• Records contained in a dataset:
# # # #
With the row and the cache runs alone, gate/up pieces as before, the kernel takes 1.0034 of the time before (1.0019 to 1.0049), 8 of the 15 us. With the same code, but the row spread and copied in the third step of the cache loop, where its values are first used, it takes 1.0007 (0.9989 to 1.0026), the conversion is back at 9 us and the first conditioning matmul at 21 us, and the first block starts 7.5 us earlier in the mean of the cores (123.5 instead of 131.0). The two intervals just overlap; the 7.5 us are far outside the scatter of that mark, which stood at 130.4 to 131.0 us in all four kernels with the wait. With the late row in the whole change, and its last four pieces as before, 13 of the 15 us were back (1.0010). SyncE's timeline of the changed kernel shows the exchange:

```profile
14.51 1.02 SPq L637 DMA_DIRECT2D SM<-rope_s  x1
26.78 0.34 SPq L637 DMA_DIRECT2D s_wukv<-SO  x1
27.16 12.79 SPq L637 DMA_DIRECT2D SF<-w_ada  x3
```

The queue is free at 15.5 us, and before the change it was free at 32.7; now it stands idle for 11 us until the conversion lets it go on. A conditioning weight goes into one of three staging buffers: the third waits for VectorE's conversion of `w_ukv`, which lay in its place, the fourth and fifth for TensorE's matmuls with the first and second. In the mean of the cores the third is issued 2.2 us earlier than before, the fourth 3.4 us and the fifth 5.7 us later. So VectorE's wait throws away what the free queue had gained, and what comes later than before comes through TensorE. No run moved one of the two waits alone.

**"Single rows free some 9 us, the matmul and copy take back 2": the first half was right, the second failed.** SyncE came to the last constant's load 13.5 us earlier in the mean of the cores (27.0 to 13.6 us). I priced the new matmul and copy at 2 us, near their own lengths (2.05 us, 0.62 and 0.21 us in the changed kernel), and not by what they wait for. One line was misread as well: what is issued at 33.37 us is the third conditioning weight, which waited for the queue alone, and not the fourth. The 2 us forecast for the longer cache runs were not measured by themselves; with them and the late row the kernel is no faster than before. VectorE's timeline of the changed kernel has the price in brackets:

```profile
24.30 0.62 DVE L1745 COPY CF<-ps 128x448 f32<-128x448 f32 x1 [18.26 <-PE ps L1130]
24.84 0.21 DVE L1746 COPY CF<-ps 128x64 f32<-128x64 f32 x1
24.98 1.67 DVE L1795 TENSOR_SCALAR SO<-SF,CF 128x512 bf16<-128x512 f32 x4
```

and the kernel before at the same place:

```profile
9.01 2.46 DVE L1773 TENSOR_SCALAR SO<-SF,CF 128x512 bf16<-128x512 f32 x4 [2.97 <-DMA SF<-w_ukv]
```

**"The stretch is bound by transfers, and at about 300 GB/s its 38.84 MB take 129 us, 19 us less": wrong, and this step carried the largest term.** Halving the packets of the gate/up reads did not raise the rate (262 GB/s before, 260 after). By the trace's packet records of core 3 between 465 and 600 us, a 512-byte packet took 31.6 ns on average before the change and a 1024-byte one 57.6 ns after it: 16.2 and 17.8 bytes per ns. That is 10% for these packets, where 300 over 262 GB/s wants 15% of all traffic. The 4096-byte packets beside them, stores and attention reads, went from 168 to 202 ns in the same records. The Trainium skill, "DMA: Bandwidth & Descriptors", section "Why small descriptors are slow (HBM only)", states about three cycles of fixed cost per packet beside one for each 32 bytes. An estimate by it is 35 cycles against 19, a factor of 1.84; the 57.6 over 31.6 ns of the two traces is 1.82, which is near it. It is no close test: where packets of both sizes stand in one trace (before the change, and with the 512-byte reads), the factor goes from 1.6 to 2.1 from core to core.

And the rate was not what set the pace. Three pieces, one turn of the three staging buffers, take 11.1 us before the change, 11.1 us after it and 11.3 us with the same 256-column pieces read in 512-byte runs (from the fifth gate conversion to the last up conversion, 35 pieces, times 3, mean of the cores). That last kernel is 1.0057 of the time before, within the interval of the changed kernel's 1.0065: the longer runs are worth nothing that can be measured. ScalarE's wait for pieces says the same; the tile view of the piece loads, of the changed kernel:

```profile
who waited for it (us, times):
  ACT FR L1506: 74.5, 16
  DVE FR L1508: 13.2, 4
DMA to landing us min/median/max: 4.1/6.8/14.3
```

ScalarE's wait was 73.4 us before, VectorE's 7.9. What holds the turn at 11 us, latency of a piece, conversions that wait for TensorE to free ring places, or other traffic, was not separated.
# # # #
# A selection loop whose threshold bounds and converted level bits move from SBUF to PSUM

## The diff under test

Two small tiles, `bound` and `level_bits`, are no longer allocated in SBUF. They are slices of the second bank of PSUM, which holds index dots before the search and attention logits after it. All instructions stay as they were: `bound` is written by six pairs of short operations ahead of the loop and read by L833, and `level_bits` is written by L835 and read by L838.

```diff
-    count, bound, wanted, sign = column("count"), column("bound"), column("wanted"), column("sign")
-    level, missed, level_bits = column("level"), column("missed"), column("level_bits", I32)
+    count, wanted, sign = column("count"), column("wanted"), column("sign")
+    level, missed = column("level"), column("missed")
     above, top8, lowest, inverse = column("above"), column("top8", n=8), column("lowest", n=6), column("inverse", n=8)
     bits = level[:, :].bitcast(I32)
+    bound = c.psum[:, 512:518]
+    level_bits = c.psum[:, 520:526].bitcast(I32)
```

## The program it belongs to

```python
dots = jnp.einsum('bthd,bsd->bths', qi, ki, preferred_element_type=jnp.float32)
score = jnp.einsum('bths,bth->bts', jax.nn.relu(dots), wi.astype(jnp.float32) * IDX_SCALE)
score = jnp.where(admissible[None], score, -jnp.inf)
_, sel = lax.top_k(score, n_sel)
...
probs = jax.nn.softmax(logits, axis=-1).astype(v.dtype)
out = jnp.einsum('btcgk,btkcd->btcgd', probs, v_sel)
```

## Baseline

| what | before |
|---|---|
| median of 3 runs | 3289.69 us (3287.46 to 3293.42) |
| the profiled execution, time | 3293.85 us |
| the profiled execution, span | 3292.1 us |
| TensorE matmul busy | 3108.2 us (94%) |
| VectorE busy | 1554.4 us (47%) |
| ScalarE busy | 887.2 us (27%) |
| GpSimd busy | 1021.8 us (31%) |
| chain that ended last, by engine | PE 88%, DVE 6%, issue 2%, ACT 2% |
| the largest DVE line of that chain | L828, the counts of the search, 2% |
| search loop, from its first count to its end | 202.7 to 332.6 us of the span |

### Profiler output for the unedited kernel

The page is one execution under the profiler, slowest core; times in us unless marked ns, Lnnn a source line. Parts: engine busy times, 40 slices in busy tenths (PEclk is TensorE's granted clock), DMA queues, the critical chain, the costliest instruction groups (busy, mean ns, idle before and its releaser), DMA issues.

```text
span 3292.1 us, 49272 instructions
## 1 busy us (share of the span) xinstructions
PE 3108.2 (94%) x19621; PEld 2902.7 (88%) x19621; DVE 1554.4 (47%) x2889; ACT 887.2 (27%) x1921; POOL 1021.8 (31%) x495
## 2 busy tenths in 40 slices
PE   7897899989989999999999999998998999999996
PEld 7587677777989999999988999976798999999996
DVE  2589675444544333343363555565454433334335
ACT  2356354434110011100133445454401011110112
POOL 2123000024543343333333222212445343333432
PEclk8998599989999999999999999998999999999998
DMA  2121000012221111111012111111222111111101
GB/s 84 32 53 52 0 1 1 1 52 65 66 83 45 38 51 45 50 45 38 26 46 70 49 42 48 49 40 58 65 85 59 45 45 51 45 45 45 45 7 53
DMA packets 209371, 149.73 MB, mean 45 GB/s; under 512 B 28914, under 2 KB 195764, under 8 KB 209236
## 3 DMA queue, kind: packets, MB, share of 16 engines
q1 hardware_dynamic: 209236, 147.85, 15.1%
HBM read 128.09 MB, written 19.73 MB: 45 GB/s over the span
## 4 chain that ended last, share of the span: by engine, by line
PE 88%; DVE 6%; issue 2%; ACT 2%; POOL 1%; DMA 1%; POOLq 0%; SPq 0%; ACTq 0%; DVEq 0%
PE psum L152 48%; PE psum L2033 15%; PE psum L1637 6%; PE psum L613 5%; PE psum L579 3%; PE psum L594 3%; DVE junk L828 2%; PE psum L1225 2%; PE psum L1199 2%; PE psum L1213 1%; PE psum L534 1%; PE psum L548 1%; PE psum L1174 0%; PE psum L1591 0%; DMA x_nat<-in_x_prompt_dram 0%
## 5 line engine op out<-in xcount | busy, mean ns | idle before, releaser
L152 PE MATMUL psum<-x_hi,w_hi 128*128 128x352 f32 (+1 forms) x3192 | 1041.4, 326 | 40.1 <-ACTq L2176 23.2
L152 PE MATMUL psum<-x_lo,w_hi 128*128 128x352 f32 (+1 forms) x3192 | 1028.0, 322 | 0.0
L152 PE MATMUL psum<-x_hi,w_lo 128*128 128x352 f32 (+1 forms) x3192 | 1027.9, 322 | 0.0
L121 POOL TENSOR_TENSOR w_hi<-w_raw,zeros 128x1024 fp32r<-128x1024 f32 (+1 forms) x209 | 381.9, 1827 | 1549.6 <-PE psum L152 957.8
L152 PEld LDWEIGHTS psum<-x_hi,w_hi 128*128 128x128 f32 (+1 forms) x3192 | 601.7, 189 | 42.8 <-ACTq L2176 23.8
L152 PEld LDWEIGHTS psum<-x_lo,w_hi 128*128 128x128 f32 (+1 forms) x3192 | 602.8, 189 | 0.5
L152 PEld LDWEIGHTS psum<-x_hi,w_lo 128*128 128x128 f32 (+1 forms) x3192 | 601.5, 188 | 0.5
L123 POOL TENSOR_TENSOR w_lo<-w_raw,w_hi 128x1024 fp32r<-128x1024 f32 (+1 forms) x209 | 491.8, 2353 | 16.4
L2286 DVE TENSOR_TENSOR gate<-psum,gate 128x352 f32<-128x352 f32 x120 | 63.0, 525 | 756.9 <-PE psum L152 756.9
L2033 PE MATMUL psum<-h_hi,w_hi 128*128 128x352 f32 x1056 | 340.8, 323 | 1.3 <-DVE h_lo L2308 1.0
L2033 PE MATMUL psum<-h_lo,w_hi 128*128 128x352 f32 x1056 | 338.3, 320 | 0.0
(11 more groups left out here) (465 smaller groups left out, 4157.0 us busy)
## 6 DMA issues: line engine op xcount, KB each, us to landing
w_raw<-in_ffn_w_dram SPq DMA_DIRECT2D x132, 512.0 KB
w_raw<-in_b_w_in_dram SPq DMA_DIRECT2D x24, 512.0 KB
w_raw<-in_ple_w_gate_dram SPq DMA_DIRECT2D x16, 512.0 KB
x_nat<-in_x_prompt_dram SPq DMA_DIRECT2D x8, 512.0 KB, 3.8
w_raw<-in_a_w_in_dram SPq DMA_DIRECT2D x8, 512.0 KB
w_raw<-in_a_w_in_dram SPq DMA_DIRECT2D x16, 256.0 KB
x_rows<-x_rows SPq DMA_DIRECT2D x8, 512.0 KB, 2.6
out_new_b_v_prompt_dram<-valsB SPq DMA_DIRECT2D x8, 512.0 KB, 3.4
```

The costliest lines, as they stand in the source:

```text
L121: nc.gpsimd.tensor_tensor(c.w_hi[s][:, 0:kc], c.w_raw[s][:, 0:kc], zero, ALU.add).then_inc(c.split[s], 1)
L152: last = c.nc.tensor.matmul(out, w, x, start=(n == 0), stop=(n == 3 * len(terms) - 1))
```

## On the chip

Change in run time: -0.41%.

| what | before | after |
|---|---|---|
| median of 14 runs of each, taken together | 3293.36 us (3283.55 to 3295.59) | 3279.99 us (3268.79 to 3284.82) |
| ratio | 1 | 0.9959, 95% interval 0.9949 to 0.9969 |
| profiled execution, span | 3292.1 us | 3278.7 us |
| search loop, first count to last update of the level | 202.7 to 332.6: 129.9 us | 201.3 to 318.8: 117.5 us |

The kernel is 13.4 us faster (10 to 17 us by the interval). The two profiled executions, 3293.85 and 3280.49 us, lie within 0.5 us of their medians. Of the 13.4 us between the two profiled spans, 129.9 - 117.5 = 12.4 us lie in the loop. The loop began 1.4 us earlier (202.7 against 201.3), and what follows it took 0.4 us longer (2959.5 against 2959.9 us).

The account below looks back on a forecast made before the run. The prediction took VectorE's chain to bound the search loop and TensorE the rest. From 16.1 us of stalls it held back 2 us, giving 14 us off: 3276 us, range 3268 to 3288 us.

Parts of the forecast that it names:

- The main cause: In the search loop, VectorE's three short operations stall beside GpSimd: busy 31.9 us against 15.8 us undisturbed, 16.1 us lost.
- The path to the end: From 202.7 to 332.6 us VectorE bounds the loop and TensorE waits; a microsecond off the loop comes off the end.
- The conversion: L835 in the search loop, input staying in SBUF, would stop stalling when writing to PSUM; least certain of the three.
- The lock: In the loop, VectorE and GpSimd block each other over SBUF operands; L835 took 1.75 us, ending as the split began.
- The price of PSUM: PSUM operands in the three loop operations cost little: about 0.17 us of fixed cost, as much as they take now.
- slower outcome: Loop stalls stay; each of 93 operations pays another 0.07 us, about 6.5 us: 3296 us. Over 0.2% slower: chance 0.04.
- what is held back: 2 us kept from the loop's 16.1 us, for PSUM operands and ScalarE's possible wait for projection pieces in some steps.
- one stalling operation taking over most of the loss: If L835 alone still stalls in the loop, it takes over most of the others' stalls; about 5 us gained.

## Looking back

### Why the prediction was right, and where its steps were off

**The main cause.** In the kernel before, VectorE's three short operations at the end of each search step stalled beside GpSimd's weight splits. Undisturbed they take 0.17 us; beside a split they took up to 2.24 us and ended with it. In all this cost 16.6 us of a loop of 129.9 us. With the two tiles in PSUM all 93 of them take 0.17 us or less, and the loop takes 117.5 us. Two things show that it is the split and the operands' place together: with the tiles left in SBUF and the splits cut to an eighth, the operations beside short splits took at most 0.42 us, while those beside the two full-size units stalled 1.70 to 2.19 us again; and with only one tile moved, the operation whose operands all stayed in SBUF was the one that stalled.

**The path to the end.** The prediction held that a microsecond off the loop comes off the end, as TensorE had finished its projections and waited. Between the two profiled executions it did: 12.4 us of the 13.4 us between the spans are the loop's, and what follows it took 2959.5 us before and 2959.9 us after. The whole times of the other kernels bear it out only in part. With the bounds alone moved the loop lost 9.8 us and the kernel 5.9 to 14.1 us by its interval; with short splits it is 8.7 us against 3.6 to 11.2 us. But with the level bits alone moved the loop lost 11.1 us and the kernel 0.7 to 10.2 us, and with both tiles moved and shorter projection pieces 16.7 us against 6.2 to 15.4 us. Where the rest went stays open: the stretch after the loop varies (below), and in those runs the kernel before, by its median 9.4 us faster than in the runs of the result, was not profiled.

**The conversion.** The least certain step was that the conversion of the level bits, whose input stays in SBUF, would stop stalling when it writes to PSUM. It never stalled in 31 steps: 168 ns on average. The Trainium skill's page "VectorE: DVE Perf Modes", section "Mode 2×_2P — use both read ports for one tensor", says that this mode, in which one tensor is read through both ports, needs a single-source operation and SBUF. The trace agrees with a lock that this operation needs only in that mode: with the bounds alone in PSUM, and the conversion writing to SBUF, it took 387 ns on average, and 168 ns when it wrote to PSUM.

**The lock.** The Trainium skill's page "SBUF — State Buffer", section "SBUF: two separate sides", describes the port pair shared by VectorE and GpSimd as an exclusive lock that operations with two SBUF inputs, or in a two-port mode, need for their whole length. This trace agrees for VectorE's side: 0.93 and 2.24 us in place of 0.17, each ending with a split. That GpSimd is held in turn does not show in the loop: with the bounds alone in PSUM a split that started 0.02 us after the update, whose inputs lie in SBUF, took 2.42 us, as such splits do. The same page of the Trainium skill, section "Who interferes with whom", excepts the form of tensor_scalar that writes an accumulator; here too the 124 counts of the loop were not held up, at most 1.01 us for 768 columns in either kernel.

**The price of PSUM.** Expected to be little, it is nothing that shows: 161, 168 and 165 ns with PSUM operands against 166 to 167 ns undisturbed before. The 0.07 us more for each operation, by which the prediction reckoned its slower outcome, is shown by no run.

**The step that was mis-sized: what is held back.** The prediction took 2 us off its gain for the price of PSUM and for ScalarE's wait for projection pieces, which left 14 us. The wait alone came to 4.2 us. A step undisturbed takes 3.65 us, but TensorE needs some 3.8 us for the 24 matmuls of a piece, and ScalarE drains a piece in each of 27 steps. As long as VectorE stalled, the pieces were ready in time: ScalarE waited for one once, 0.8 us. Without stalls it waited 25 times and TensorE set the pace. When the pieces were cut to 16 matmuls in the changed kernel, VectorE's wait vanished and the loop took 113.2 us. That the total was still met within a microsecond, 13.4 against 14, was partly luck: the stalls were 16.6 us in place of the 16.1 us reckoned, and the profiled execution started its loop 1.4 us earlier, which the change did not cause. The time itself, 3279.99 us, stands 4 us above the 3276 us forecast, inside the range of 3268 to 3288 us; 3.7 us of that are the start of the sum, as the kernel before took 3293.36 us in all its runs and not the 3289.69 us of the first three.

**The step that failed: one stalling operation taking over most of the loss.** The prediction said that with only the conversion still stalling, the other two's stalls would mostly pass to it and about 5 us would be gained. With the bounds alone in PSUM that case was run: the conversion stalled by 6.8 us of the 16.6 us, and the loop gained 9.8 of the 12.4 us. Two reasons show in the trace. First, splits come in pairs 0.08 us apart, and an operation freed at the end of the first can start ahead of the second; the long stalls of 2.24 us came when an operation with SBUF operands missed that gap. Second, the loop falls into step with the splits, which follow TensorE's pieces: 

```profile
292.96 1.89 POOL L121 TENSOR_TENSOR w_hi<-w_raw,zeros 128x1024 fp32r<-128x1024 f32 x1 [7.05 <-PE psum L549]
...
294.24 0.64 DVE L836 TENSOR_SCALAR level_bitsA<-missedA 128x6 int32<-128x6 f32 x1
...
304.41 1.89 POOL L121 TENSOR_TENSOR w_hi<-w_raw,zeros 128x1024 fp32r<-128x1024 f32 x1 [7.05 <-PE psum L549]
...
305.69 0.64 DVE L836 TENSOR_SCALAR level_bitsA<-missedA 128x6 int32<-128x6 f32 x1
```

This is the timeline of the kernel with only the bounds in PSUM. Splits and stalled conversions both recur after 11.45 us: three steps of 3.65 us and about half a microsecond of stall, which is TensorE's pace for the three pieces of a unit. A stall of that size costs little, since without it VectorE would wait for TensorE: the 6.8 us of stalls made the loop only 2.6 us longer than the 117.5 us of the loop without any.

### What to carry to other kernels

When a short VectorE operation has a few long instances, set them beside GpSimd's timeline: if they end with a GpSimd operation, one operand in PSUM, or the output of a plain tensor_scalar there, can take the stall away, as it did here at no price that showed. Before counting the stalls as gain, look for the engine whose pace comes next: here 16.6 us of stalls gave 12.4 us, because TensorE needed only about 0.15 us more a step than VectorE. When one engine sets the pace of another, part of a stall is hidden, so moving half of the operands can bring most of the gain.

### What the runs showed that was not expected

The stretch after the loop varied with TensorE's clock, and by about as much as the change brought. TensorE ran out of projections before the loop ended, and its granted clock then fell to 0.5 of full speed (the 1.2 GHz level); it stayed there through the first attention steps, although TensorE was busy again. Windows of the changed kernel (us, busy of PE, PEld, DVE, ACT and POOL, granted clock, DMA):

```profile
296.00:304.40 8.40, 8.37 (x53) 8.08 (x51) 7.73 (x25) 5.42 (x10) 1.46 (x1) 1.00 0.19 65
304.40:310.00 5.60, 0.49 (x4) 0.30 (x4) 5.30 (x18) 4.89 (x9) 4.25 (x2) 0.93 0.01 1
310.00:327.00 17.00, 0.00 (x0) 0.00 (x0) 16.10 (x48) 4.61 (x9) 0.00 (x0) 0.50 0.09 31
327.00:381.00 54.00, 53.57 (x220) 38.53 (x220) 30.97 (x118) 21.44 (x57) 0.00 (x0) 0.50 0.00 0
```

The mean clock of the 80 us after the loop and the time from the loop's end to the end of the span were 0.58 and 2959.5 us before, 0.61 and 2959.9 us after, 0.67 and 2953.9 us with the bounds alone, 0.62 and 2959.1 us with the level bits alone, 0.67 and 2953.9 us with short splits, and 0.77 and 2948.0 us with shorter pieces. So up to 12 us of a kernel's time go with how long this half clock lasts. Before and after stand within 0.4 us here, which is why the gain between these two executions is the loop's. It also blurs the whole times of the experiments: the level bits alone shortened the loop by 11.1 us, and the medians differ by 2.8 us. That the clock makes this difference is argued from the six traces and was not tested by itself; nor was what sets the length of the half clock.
# # # #
• WHAT THE TASK ASKS:
Of the lines above, retype only those from the line containing "- The main cause: In" through the line containing "- The lock: In", including both, exactly.

• REPLY:
- The main cause: In the search loop, VectorE's three short operations stall beside GpSimd: busy 31.9 us against 15.8 us undisturbed, 16.1 us lost.
- The path to the end: From 202.7 to 332.6 us VectorE bounds the loop and TensorE waits; a microsecond off the loop comes off the end.
- The conversion: L835 in the search loop, input staying in SBUF, would stop stalling when writing to PSUM; least certain of the three.
- The lock: In the loop, VectorE and GpSimd block each other over SBUF operands; L835 took 1.75 us, ending as the split began.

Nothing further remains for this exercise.